■ Brief
Two lines in the data below mark the range: the one with "N_BRANCH = 3" and the one with "nrm(ks[5], (DEPTH, N_MOD". Return both, along with every line between them, exactly.

[Collected data entries]
-- Opening Marker --
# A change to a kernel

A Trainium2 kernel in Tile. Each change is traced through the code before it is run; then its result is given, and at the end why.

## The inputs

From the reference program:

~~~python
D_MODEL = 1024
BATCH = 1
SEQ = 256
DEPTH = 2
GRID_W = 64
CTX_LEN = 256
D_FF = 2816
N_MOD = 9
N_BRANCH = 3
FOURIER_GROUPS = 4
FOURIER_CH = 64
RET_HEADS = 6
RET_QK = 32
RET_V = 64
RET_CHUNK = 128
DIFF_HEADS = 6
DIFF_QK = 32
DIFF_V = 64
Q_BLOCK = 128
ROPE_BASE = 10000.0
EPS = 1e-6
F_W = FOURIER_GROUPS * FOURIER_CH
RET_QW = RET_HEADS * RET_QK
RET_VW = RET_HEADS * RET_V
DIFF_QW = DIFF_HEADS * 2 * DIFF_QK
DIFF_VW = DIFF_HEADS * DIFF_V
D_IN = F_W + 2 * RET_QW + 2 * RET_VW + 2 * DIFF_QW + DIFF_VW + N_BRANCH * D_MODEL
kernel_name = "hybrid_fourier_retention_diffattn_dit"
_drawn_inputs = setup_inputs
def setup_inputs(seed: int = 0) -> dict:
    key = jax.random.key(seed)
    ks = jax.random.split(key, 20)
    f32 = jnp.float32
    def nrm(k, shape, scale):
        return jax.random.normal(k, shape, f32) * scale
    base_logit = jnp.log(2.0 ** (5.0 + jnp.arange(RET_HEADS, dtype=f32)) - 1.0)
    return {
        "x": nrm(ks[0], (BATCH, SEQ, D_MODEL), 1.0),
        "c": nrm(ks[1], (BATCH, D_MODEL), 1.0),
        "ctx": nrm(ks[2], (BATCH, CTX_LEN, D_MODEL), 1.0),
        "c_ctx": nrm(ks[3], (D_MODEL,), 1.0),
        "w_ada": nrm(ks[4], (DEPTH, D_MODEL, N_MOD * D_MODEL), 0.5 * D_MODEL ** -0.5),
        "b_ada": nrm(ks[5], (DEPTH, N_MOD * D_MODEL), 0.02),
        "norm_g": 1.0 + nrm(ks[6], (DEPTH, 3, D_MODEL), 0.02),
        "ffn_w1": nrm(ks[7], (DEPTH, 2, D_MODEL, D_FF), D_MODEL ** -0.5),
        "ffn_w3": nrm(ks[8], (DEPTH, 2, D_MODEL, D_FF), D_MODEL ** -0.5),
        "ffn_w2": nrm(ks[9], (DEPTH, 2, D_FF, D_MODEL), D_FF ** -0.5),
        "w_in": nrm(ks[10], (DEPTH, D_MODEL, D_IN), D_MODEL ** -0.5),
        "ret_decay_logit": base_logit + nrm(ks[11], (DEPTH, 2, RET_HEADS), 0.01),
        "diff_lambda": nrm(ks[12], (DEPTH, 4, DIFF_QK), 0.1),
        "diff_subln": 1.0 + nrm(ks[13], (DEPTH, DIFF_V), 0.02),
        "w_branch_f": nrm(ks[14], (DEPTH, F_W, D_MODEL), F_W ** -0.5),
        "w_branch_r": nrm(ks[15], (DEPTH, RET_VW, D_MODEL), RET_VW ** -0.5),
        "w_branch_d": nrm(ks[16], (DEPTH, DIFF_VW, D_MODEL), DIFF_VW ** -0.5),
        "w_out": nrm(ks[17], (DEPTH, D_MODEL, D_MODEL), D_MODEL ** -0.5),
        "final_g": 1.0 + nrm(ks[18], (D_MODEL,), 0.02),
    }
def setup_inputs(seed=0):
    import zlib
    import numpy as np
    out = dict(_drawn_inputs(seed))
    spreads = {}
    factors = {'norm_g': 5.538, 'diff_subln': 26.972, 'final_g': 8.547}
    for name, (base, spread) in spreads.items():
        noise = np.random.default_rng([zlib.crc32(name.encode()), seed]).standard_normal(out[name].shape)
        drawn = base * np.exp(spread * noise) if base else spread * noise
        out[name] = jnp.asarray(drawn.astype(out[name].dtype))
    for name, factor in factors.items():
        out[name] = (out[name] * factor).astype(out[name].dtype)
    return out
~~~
-- Closing Marker --
■ Answer section
N_BRANCH = 3
FOURIER_GROUPS = 4
FOURIER_CH = 64
RET_HEADS = 6
RET_QK = 32
RET_V = 64
RET_CHUNK = 128
DIFF_HEADS = 6
DIFF_QK = 32
DIFF_V = 64
Q_BLOCK = 128
ROPE_BASE = 10000.0
EPS = 1e-6
F_W = FOURIER_GROUPS * FOURIER_CH
RET_QW = RET_HEADS * RET_QK
RET_VW = RET_HEADS * RET_V
DIFF_QW = DIFF_HEADS * 2 * DIFF_QK
DIFF_VW = DIFF_HEADS * DIFF_V
D_IN = F_W + 2 * RET_QW + 2 * RET_VW + 2 * DIFF_QW + DIFF_VW + N_BRANCH * D_MODEL
kernel_name = "hybrid_fourier_retention_diffattn_dit"
_drawn_inputs = setup_inputs
def setup_inputs(seed: int = 0) -> dict:
    key = jax.random.key(seed)
    ks = jax.random.split(key, 20)
    f32 = jnp.float32
    def nrm(k, shape, scale):
        return jax.random.normal(k, shape, f32) * scale
    base_logit = jnp.log(2.0 ** (5.0 + jnp.arange(RET_HEADS, dtype=f32)) - 1.0)
    return {
        "x": nrm(ks[0], (BATCH, SEQ, D_MODEL), 1.0),
        "c": nrm(ks[1], (BATCH, D_MODEL), 1.0),
        "ctx": nrm(ks[2], (BATCH, CTX_LEN, D_MODEL), 1.0),
        "c_ctx": nrm(ks[3], (D_MODEL,), 1.0),
        "w_ada": nrm(ks[4], (DEPTH, D_MODEL, N_MOD * D_MODEL), 0.5 * D_MODEL ** -0.5),
        "b_ada": nrm(ks[5], (DEPTH, N_MOD * D_MODEL), 0.02),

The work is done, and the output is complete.